╭──
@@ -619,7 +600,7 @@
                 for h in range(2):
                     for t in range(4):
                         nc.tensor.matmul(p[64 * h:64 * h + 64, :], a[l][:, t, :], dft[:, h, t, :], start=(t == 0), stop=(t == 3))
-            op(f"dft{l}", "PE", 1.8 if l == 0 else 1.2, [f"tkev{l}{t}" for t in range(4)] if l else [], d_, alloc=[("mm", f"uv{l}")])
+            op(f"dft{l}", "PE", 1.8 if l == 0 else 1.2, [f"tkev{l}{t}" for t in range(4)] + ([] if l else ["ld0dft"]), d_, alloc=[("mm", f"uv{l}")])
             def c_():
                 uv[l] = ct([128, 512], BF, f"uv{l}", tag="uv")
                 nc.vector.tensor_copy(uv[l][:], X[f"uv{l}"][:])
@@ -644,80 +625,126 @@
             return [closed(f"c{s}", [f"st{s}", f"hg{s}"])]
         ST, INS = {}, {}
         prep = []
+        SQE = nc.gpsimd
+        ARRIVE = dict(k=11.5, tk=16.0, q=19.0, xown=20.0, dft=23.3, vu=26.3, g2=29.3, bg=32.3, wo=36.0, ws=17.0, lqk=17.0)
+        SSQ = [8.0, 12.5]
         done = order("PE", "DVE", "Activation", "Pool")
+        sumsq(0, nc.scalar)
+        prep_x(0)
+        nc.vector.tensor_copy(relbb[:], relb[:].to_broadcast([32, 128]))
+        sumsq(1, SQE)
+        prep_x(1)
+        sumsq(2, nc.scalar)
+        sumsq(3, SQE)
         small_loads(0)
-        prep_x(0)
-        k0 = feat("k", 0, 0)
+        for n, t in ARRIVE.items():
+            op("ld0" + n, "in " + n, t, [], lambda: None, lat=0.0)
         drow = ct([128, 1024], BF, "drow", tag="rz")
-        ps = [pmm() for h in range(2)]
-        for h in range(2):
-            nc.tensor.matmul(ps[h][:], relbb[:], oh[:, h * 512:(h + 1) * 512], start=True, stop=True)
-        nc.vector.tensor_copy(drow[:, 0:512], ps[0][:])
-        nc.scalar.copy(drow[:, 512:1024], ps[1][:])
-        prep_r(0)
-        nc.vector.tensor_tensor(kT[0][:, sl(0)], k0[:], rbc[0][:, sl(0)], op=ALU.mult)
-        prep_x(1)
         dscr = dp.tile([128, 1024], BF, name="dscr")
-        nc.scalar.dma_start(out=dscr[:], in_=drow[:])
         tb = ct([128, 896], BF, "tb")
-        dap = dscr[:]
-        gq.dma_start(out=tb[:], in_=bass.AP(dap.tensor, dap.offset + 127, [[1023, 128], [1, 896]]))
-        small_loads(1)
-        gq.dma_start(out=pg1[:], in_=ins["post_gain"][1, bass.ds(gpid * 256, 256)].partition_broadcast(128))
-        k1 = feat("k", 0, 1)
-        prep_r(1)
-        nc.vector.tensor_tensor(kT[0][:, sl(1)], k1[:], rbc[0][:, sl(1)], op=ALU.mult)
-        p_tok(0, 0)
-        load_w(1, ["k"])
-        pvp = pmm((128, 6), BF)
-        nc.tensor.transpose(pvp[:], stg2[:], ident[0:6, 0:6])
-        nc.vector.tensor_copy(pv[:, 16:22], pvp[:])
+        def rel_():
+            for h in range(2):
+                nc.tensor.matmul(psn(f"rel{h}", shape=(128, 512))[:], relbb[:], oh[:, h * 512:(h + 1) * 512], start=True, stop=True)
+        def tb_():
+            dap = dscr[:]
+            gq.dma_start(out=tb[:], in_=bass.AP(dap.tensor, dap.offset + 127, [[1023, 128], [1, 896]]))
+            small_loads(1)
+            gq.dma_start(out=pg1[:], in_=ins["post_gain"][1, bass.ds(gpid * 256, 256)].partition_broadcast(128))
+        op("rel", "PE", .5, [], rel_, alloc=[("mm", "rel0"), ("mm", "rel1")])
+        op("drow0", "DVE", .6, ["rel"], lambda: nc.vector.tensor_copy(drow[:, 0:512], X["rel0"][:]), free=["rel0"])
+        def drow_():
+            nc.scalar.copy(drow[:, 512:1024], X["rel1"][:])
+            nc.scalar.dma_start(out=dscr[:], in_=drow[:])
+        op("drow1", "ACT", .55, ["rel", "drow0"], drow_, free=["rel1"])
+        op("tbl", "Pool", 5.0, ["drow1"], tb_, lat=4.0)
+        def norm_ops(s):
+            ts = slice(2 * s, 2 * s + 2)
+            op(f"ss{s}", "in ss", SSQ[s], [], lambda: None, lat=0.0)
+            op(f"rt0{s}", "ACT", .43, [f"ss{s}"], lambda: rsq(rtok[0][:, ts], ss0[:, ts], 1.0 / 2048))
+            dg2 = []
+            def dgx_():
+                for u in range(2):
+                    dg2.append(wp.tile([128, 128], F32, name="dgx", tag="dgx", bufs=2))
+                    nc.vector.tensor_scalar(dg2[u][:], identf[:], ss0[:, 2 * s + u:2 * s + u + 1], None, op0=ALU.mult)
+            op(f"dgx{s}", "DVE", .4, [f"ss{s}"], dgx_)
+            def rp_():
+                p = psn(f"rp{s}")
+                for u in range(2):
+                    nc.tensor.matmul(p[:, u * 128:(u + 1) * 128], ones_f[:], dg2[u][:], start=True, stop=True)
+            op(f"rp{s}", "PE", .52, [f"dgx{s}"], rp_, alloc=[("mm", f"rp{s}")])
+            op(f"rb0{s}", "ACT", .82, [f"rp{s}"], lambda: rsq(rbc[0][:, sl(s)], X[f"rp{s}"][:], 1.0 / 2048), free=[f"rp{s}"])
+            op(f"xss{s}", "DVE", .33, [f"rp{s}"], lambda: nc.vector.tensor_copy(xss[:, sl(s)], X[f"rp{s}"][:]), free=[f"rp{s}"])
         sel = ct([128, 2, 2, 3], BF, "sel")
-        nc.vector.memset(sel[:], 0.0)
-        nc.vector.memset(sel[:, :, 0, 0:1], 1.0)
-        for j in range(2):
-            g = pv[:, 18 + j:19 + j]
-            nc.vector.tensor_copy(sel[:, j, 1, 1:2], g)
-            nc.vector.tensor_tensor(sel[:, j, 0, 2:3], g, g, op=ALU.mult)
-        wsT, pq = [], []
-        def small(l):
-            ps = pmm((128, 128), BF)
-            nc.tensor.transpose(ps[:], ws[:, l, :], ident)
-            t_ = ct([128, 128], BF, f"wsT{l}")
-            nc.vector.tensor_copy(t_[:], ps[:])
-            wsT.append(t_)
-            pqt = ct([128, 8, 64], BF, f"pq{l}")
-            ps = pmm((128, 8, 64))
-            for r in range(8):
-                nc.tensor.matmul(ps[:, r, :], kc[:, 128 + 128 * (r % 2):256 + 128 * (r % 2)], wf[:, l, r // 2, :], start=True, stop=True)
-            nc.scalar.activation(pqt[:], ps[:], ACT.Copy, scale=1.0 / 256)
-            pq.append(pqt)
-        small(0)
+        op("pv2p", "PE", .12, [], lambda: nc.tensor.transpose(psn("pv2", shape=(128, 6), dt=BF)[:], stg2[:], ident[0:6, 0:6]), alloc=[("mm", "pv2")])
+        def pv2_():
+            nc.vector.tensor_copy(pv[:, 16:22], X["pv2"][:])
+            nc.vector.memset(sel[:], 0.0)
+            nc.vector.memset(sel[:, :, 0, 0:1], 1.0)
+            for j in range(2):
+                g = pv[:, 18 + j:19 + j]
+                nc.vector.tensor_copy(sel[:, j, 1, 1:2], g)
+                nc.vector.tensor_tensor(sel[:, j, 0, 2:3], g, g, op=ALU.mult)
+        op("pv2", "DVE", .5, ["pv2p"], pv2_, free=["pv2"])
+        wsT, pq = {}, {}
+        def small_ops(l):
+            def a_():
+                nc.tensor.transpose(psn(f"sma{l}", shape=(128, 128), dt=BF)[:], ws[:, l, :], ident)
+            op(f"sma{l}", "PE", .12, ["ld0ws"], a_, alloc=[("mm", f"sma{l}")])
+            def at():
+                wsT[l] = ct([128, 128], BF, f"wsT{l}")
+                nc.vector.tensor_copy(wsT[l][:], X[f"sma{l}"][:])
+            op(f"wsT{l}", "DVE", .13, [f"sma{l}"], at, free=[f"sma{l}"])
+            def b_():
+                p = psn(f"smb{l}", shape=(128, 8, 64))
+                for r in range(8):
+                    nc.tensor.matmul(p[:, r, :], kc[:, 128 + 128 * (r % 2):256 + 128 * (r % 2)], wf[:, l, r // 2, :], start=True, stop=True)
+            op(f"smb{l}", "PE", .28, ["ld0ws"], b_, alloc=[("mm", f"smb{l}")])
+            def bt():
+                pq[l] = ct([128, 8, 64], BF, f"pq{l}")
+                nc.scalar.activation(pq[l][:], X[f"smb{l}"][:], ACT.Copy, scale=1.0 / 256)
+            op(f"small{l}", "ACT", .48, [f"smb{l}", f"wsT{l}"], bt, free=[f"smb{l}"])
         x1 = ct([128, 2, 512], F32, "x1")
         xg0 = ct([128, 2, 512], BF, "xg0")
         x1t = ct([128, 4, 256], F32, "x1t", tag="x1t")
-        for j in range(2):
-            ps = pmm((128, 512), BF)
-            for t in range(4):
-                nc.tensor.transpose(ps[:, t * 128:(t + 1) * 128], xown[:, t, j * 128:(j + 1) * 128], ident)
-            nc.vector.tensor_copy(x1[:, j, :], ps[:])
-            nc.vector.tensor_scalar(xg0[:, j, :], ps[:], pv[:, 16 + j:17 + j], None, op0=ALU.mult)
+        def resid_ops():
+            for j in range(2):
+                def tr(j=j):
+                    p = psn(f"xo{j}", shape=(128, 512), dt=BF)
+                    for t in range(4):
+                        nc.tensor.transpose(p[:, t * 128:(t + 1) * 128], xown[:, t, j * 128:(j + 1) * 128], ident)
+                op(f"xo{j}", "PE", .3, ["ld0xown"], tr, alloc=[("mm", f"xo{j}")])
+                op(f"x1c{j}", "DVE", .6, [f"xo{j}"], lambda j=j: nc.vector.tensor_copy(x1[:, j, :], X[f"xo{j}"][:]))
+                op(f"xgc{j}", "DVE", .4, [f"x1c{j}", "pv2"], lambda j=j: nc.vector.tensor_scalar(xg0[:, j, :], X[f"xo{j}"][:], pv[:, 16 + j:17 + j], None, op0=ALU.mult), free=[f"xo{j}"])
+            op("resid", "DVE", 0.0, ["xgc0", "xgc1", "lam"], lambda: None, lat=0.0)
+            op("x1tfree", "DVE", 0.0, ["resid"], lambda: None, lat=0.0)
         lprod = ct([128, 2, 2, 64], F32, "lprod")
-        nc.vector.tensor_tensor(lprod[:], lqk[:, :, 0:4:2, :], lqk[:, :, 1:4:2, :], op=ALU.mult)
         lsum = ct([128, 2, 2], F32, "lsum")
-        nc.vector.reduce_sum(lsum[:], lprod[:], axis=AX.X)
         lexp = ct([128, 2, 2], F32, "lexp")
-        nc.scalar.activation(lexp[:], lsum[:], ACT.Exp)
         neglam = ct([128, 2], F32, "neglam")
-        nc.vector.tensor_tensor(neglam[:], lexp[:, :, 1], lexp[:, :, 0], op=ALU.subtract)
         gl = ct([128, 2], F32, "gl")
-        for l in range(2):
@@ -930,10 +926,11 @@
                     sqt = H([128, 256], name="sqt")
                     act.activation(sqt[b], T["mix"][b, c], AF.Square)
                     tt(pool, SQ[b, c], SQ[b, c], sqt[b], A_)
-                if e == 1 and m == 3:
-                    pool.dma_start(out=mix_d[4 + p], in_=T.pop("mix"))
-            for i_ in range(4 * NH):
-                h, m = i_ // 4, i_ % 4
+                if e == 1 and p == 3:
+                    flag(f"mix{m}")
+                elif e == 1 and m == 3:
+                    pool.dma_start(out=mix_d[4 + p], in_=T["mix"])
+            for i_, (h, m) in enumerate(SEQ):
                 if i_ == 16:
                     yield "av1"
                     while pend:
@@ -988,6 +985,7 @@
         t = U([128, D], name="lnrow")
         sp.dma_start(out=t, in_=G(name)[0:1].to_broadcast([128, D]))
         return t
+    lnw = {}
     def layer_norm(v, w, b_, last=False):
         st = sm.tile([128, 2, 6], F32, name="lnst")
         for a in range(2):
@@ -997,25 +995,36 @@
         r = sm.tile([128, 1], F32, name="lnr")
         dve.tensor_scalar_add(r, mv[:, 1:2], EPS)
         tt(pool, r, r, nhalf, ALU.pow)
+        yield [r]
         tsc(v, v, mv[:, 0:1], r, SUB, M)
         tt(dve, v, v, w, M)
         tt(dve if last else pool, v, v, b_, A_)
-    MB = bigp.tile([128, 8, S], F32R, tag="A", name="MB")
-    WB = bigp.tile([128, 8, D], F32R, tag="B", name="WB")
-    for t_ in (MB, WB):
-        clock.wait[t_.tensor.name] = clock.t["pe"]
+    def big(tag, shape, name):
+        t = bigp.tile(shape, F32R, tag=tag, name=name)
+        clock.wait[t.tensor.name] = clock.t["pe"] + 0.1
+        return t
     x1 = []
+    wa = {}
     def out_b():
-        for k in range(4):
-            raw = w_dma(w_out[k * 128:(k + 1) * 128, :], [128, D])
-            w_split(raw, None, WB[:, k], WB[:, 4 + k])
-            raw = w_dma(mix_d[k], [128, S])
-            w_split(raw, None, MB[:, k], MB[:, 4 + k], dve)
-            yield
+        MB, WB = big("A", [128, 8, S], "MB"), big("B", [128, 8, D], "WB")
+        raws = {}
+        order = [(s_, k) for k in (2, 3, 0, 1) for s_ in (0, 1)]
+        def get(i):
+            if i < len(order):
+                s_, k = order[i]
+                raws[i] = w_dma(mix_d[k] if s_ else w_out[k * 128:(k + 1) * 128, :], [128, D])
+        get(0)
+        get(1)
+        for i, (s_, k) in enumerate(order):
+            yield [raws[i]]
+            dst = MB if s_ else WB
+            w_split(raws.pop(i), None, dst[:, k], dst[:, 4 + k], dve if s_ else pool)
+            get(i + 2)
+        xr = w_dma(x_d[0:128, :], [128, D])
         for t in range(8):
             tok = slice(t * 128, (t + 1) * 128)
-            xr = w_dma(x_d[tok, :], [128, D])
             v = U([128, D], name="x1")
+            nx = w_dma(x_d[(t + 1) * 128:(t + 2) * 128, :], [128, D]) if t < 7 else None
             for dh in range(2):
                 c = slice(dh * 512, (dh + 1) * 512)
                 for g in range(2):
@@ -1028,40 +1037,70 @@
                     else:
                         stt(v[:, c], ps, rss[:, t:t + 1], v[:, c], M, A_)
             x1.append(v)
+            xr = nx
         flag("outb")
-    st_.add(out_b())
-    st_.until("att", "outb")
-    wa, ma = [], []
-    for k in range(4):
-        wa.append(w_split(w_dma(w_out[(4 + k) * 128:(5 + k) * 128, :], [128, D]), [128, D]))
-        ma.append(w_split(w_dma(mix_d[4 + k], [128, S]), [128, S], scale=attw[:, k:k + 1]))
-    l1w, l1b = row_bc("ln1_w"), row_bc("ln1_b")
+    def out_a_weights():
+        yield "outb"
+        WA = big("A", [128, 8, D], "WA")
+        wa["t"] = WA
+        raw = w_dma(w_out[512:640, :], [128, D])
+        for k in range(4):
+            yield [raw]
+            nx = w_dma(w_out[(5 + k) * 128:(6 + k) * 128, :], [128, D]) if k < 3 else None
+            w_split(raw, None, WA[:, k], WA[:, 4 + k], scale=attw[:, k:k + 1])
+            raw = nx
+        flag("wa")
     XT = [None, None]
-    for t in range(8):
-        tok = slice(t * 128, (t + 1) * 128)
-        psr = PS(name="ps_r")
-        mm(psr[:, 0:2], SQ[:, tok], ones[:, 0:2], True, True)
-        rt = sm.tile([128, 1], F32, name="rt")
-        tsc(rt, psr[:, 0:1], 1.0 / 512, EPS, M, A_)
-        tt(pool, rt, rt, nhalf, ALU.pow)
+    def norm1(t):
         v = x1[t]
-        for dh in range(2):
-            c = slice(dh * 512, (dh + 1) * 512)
╰──
# Brief
Every line above holding the string "bigp" should be listed.

# Reply
-    MB = bigp.tile([128, 8, S], F32R, tag="A", name="MB")
-    WB = bigp.tile([128, 8, D], F32R, tag="B", name="WB")
+        t = bigp.tile(shape, F32R, tag=tag, name=name)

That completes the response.